- _RECORDS FOR THE EXERCISE_
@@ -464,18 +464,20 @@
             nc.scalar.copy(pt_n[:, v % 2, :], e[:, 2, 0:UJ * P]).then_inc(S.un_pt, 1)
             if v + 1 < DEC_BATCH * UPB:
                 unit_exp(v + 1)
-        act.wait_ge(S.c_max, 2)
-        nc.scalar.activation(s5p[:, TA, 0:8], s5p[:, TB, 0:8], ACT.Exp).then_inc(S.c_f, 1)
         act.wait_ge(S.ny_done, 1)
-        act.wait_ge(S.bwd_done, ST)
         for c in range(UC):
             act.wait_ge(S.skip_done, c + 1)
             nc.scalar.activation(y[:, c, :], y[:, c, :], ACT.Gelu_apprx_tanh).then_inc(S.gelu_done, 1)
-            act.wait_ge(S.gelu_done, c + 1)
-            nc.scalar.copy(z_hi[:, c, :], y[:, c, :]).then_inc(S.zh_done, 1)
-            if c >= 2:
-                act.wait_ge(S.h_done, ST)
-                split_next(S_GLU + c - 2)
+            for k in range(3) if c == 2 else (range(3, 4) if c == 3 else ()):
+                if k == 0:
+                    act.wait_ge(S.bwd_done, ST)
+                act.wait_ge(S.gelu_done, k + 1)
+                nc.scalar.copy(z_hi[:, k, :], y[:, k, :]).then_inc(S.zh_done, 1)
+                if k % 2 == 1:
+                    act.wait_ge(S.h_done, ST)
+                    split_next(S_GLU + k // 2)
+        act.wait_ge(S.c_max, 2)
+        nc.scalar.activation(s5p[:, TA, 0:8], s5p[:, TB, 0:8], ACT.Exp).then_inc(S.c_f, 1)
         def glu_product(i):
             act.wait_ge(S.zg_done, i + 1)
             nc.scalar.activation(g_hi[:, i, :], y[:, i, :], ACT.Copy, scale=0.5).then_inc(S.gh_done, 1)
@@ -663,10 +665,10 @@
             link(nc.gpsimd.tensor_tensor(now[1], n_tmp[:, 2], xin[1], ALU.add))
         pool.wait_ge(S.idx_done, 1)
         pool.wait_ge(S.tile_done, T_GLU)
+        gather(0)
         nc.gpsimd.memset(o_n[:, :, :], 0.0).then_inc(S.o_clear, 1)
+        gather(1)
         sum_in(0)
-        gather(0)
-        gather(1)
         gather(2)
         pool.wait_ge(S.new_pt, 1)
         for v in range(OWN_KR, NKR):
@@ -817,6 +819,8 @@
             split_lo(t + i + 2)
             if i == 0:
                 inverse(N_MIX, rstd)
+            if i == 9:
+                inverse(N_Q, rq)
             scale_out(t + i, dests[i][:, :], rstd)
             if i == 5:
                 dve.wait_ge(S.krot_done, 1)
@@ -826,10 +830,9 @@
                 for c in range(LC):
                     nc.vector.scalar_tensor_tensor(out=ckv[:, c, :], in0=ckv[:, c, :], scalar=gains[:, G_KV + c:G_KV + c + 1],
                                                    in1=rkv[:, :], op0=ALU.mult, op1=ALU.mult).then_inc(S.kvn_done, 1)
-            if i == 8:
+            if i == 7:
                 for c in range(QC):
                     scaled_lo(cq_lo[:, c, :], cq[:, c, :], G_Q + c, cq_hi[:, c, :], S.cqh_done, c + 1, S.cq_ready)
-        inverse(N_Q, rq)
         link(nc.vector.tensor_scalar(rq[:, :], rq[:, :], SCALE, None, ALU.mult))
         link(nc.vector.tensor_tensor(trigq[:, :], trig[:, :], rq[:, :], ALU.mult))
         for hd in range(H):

- _WHAT YOU NEED TO DO_
Take the records and restate them word for word.

- _SOLVED EXERCISE_
@@ -464,18 +464,20 @@
             nc.scalar.copy(pt_n[:, v % 2, :], e[:, 2, 0:UJ * P]).then_inc(S.un_pt, 1)
             if v + 1 < DEC_BATCH * UPB:
                 unit_exp(v + 1)
-        act.wait_ge(S.c_max, 2)
-        nc.scalar.activation(s5p[:, TA, 0:8], s5p[:, TB, 0:8], ACT.Exp).then_inc(S.c_f, 1)
         act.wait_ge(S.ny_done, 1)
-        act.wait_ge(S.bwd_done, ST)
         for c in range(UC):
             act.wait_ge(S.skip_done, c + 1)
             nc.scalar.activation(y[:, c, :], y[:, c, :], ACT.Gelu_apprx_tanh).then_inc(S.gelu_done, 1)
-            act.wait_ge(S.gelu_done, c + 1)
-            nc.scalar.copy(z_hi[:, c, :], y[:, c, :]).then_inc(S.zh_done, 1)
-            if c >= 2:
-                act.wait_ge(S.h_done, ST)
-                split_next(S_GLU + c - 2)
+            for k in range(3) if c == 2 else (range(3, 4) if c == 3 else ()):
+                if k == 0:
+                    act.wait_ge(S.bwd_done, ST)
+                act.wait_ge(S.gelu_done, k + 1)
+                nc.scalar.copy(z_hi[:, k, :], y[:, k, :]).then_inc(S.zh_done, 1)
+                if k % 2 == 1:
+                    act.wait_ge(S.h_done, ST)
+                    split_next(S_GLU + k // 2)
+        act.wait_ge(S.c_max, 2)
+        nc.scalar.activation(s5p[:, TA, 0:8], s5p[:, TB, 0:8], ACT.Exp).then_inc(S.c_f, 1)
         def glu_product(i):
             act.wait_ge(S.zg_done, i + 1)
             nc.scalar.activation(g_hi[:, i, :], y[:, i, :], ACT.Copy, scale=0.5).then_inc(S.gh_done, 1)
@@ -663,10 +665,10 @@
             link(nc.gpsimd.tensor_tensor(now[1], n_tmp[:, 2], xin[1], ALU.add))
         pool.wait_ge(S.idx_done, 1)
         pool.wait_ge(S.tile_done, T_GLU)
+        gather(0)
         nc.gpsimd.memset(o_n[:, :, :], 0.0).then_inc(S.o_clear, 1)
+        gather(1)
         sum_in(0)
-        gather(0)
-        gather(1)
         gather(2)
         pool.wait_ge(S.new_pt, 1)
         for v in range(OWN_KR, NKR):
@@ -817,6 +819,8 @@
             split_lo(t + i + 2)
             if i == 0:
                 inverse(N_MIX, rstd)
+            if i == 9:
+                inverse(N_Q, rq)
             scale_out(t + i, dests[i][:, :], rstd)
             if i == 5:
                 dve.wait_ge(S.krot_done, 1)
@@ -826,10 +830,9 @@
                 for c in range(LC):
                     nc.vector.scalar_tensor_tensor(out=ckv[:, c, :], in0=ckv[:, c, :], scalar=gains[:, G_KV + c:G_KV + c + 1],
                                                    in1=rkv[:, :], op0=ALU.mult, op1=ALU.mult).then_inc(S.kvn_done, 1)
-            if i == 8:
+            if i == 7:
                 for c in range(QC):
                     scaled_lo(cq_lo[:, c, :], cq[:, c, :], G_Q + c, cq_hi[:, c, :], S.cqh_done, c + 1, S.cq_ready)
-        inverse(N_Q, rq)
         link(nc.vector.tensor_scalar(rq[:, :], rq[:, :], SCALE, None, ALU.mult))
         link(nc.vector.tensor_tensor(trigq[:, :], trig[:, :], rq[:, :], ALU.mult))
         for hd in range(H):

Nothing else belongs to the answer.